EXERCISE BRIEF ->
Report all lines of the records that contain "CTRI".
##### MATERIAL PROVIDED #####
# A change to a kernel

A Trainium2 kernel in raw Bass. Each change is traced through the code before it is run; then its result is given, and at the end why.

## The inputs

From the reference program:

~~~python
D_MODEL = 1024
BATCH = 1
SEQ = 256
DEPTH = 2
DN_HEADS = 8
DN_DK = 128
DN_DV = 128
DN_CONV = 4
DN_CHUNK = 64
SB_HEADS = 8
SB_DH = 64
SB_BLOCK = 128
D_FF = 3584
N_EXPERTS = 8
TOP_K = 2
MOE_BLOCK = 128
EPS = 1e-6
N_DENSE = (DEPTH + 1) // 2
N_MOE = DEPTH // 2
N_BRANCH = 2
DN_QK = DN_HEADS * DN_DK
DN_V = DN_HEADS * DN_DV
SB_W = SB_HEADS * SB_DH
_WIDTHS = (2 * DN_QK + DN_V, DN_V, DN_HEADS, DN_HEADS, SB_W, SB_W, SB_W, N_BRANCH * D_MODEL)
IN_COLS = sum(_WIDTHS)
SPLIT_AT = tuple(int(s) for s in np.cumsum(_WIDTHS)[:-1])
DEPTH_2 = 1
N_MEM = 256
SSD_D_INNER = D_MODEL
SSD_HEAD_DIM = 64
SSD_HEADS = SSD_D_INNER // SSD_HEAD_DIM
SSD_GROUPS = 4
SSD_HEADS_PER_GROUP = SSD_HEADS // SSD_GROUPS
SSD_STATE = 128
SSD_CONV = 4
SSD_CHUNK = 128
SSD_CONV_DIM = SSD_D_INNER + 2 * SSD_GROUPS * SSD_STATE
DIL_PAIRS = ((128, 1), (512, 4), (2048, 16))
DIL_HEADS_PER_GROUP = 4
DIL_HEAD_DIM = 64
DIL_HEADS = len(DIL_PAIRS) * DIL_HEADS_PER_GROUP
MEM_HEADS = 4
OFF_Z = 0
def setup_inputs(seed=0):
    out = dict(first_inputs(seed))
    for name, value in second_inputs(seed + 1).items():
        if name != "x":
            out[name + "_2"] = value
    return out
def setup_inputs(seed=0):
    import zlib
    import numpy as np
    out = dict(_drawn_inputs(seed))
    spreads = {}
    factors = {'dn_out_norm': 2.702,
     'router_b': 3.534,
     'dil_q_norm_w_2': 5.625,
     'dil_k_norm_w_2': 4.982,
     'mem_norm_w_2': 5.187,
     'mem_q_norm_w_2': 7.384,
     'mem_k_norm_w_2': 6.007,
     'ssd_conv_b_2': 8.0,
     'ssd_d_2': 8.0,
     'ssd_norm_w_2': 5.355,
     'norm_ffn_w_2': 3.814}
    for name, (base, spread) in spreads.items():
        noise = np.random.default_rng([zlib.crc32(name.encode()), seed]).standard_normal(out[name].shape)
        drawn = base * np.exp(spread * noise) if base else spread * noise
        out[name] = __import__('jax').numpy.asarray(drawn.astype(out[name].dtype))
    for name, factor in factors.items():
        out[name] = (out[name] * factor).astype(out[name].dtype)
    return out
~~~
#####
##### MATERIAL PROVIDED #####
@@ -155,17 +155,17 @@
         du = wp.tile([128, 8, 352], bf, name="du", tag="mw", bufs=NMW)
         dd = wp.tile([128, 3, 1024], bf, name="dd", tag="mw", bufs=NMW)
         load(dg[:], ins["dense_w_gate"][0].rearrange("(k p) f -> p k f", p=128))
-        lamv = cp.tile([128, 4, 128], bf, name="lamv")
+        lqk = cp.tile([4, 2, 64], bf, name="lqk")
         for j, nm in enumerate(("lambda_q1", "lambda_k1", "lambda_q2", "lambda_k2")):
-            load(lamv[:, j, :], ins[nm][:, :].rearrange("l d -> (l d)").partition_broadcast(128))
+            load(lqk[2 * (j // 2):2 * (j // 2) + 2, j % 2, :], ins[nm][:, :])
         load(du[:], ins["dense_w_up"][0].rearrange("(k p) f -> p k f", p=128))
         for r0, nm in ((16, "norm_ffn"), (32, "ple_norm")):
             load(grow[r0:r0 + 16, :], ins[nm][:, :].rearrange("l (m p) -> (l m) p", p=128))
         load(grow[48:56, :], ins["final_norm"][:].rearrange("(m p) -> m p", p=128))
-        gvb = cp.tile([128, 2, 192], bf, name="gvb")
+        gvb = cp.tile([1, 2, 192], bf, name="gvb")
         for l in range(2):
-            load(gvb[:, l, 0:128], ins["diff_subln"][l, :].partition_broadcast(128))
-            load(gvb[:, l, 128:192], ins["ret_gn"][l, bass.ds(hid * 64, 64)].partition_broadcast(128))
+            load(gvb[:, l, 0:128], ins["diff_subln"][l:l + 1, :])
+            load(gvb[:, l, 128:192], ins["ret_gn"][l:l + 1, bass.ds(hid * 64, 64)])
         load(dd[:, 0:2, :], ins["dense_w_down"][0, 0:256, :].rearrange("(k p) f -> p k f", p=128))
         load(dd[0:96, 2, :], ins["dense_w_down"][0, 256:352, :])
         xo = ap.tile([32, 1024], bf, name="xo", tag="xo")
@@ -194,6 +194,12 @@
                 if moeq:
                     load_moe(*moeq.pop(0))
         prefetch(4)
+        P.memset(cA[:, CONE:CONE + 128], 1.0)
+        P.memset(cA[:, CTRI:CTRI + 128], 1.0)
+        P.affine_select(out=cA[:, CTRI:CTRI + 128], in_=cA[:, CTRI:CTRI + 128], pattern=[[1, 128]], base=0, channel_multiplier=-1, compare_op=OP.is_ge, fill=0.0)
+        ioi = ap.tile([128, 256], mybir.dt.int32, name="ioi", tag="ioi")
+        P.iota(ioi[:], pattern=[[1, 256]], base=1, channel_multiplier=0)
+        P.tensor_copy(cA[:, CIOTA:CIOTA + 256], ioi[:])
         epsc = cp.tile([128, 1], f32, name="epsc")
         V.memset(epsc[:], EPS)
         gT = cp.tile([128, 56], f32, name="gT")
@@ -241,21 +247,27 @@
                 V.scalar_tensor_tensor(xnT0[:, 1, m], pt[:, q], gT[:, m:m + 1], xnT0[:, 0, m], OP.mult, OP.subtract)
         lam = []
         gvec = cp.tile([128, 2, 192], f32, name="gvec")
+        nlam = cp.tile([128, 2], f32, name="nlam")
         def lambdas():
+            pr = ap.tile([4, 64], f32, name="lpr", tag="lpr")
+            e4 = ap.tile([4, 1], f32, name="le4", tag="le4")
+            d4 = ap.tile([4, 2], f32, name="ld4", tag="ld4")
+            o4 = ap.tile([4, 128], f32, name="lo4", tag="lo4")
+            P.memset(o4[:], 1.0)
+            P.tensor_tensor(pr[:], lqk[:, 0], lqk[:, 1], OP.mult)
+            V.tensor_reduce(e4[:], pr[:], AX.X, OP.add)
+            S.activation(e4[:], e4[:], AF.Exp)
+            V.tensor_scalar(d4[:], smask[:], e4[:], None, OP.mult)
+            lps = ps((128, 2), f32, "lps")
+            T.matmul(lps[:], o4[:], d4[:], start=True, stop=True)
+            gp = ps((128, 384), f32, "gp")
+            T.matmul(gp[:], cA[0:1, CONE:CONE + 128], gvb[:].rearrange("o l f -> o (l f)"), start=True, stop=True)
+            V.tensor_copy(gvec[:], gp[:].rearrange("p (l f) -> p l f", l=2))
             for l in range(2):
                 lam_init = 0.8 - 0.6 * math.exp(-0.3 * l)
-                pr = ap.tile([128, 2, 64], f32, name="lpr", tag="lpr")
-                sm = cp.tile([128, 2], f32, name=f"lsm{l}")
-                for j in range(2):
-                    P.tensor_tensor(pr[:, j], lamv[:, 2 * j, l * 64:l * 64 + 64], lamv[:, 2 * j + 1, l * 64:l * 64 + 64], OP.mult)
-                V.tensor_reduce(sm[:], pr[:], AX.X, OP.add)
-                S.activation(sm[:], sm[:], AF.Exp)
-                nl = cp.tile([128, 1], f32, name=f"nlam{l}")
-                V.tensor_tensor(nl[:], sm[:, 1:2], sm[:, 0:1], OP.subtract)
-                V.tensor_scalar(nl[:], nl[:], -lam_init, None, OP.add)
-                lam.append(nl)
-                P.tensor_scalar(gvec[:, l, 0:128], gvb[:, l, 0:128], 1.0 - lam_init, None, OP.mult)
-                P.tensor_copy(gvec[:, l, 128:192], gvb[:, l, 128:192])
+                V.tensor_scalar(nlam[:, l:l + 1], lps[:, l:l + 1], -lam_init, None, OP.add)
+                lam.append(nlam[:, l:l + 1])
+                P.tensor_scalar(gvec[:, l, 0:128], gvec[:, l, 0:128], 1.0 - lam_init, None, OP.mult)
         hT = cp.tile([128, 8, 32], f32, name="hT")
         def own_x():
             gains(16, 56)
#####
##### MATERIAL PROVIDED #####
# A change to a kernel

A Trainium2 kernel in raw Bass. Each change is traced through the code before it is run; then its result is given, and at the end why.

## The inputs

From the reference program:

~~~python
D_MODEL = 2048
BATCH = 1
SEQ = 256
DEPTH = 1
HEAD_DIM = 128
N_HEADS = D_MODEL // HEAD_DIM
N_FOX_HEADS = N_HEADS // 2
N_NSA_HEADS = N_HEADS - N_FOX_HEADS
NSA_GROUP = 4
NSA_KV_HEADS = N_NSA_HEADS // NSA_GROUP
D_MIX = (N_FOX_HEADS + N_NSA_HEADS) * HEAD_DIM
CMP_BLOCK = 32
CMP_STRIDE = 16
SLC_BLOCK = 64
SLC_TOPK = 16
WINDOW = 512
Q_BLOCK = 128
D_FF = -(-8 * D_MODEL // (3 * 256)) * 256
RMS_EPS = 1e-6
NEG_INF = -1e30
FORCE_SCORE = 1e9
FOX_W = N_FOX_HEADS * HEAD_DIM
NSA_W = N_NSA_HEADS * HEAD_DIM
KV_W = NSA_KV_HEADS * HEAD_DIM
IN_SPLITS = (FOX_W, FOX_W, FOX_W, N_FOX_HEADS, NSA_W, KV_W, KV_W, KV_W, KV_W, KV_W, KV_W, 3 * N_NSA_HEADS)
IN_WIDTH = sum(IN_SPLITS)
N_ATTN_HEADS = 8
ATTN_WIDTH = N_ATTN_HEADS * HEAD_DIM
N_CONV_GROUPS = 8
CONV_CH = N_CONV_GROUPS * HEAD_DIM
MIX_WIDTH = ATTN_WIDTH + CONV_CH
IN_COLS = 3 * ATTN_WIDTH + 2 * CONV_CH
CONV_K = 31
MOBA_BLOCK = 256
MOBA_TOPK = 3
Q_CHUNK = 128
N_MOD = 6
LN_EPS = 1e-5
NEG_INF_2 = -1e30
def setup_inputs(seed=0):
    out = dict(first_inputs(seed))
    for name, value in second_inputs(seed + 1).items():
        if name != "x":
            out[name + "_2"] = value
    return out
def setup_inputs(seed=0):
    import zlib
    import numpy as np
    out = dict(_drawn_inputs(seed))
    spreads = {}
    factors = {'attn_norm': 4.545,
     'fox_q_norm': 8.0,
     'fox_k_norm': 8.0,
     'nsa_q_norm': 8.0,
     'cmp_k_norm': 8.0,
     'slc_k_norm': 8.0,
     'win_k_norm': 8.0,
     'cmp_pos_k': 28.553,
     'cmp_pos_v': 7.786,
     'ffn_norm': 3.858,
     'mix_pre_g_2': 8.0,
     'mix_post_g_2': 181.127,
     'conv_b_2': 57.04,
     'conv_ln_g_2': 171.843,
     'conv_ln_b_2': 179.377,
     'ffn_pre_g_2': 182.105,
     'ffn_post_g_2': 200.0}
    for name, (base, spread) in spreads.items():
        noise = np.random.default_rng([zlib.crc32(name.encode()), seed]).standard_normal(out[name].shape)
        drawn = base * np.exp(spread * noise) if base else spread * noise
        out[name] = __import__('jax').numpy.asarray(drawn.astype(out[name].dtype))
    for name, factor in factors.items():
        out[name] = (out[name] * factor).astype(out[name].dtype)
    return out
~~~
#####
ANSWER SPACE ->
+        P.memset(cA[:, CTRI:CTRI + 128], 1.0)
+        P.affine_select(out=cA[:, CTRI:CTRI + 128], in_=cA[:, CTRI:CTRI + 128], pattern=[[1, 128]], base=0, channel_multiplier=-1, compare_op=OP.is_ge, fill=0.0)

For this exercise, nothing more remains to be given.